The problem: Transcribe each line below without altering anything.

Data in this exercise:
* * * * * * *

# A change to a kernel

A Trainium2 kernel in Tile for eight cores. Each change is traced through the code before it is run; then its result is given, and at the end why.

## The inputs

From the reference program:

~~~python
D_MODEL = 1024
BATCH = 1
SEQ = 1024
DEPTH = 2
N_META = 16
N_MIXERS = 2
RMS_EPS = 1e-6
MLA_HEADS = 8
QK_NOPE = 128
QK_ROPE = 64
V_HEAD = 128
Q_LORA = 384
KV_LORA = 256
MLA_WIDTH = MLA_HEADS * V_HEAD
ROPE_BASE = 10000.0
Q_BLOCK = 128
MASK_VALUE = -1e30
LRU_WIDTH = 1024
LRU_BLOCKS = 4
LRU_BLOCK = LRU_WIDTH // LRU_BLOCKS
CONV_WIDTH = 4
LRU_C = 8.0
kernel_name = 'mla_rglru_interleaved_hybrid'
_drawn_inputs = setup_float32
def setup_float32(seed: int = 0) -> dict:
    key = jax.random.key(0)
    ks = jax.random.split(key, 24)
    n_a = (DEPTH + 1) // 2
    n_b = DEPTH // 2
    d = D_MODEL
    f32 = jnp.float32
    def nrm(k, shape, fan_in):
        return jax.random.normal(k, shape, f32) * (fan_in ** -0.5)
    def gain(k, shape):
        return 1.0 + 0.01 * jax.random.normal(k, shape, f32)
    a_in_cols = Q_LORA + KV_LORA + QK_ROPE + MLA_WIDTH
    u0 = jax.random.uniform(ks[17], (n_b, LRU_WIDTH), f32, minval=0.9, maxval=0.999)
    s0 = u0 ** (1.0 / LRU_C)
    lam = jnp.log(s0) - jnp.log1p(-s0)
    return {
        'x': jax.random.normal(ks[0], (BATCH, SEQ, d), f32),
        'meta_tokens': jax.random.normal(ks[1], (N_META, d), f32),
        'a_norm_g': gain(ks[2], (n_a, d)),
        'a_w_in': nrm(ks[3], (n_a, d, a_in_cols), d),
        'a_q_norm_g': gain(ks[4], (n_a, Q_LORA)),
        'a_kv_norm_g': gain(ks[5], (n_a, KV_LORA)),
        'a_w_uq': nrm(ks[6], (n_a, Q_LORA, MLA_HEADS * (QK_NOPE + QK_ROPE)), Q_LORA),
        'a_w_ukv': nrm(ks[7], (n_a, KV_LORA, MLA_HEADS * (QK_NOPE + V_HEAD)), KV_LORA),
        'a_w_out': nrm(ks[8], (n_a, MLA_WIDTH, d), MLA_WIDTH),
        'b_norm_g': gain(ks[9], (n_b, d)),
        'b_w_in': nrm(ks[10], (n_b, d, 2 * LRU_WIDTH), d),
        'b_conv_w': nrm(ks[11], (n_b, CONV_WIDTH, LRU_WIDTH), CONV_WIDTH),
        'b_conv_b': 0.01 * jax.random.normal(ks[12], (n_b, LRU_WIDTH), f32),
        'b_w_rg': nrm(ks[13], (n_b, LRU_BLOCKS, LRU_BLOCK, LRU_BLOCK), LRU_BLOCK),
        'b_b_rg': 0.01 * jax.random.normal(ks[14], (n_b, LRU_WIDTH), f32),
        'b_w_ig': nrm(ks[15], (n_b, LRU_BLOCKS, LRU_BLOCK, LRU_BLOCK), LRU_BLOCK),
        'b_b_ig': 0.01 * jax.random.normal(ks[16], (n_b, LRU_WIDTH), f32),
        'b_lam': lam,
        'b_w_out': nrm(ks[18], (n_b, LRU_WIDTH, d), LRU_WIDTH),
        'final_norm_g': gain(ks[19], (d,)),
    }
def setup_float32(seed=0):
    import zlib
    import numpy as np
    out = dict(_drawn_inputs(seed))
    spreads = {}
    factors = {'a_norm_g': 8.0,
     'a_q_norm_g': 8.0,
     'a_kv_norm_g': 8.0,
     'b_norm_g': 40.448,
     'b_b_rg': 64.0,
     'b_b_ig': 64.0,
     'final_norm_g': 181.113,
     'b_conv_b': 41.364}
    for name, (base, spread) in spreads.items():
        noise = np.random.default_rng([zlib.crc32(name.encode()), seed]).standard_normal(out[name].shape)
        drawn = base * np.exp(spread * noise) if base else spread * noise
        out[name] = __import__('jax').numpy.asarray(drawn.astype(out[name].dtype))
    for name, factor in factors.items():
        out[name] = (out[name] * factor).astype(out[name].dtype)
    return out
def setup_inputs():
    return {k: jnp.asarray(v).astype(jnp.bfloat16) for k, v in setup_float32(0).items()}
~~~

* * * * * * *

Exercise result:
# A change to a kernel

A Trainium2 kernel in Tile for eight cores. Each change is traced through the code before it is run; then its result is given, and at the end why.

## The inputs

From the reference program:

~~~python
D_MODEL = 1024
BATCH = 1
SEQ = 1024
DEPTH = 2
N_META = 16
N_MIXERS = 2
RMS_EPS = 1e-6
MLA_HEADS = 8
QK_NOPE = 128
QK_ROPE = 64
V_HEAD = 128
Q_LORA = 384
KV_LORA = 256
MLA_WIDTH = MLA_HEADS * V_HEAD
ROPE_BASE = 10000.0
Q_BLOCK = 128
MASK_VALUE = -1e30
LRU_WIDTH = 1024
LRU_BLOCKS = 4
LRU_BLOCK = LRU_WIDTH // LRU_BLOCKS
CONV_WIDTH = 4
LRU_C = 8.0
kernel_name = 'mla_rglru_interleaved_hybrid'
_drawn_inputs = setup_float32
def setup_float32(seed: int = 0) -> dict:
    key = jax.random.key(0)
    ks = jax.random.split(key, 24)
    n_a = (DEPTH + 1) // 2
    n_b = DEPTH // 2
    d = D_MODEL
    f32 = jnp.float32
    def nrm(k, shape, fan_in):
        return jax.random.normal(k, shape, f32) * (fan_in ** -0.5)
    def gain(k, shape):
        return 1.0 + 0.01 * jax.random.normal(k, shape, f32)
    a_in_cols = Q_LORA + KV_LORA + QK_ROPE + MLA_WIDTH
    u0 = jax.random.uniform(ks[17], (n_b, LRU_WIDTH), f32, minval=0.9, maxval=0.999)
    s0 = u0 ** (1.0 / LRU_C)
    lam = jnp.log(s0) - jnp.log1p(-s0)
    return {
        'x': jax.random.normal(ks[0], (BATCH, SEQ, d), f32),
        'meta_tokens': jax.random.normal(ks[1], (N_META, d), f32),
        'a_norm_g': gain(ks[2], (n_a, d)),
        'a_w_in': nrm(ks[3], (n_a, d, a_in_cols), d),
        'a_q_norm_g': gain(ks[4], (n_a, Q_LORA)),
        'a_kv_norm_g': gain(ks[5], (n_a, KV_LORA)),
        'a_w_uq': nrm(ks[6], (n_a, Q_LORA, MLA_HEADS * (QK_NOPE + QK_ROPE)), Q_LORA),
        'a_w_ukv': nrm(ks[7], (n_a, KV_LORA, MLA_HEADS * (QK_NOPE + V_HEAD)), KV_LORA),
        'a_w_out': nrm(ks[8], (n_a, MLA_WIDTH, d), MLA_WIDTH),
        'b_norm_g': gain(ks[9], (n_b, d)),
        'b_w_in': nrm(ks[10], (n_b, d, 2 * LRU_WIDTH), d),
        'b_conv_w': nrm(ks[11], (n_b, CONV_WIDTH, LRU_WIDTH), CONV_WIDTH),
        'b_conv_b': 0.01 * jax.random.normal(ks[12], (n_b, LRU_WIDTH), f32),
        'b_w_rg': nrm(ks[13], (n_b, LRU_BLOCKS, LRU_BLOCK, LRU_BLOCK), LRU_BLOCK),
        'b_b_rg': 0.01 * jax.random.normal(ks[14], (n_b, LRU_WIDTH), f32),
        'b_w_ig': nrm(ks[15], (n_b, LRU_BLOCKS, LRU_BLOCK, LRU_BLOCK), LRU_BLOCK),
        'b_b_ig': 0.01 * jax.random.normal(ks[16], (n_b, LRU_WIDTH), f32),
        'b_lam': lam,
        'b_w_out': nrm(ks[18], (n_b, LRU_WIDTH, d), LRU_WIDTH),
        'final_norm_g': gain(ks[19], (d,)),
    }
def setup_float32(seed=0):
    import zlib
    import numpy as np
    out = dict(_drawn_inputs(seed))
    spreads = {}
    factors = {'a_norm_g': 8.0,
     'a_q_norm_g': 8.0,
     'a_kv_norm_g': 8.0,
     'b_norm_g': 40.448,
     'b_b_rg': 64.0,
     'b_b_ig': 64.0,
     'final_norm_g': 181.113,
     'b_conv_b': 41.364}
    for name, (base, spread) in spreads.items():
        noise = np.random.default_rng([zlib.crc32(name.encode()), seed]).standard_normal(out[name].shape)
        drawn = base * np.exp(spread * noise) if base else spread * noise
        out[name] = __import__('jax').numpy.asarray(drawn.astype(out[name].dtype))
    for name, factor in factors.items():
        out[name] = (out[name] * factor).astype(out[name].dtype)
    return out
def setup_inputs():
    return {k: jnp.asarray(v).astype(jnp.bfloat16) for k, v in setup_float32(0).items()}
~~~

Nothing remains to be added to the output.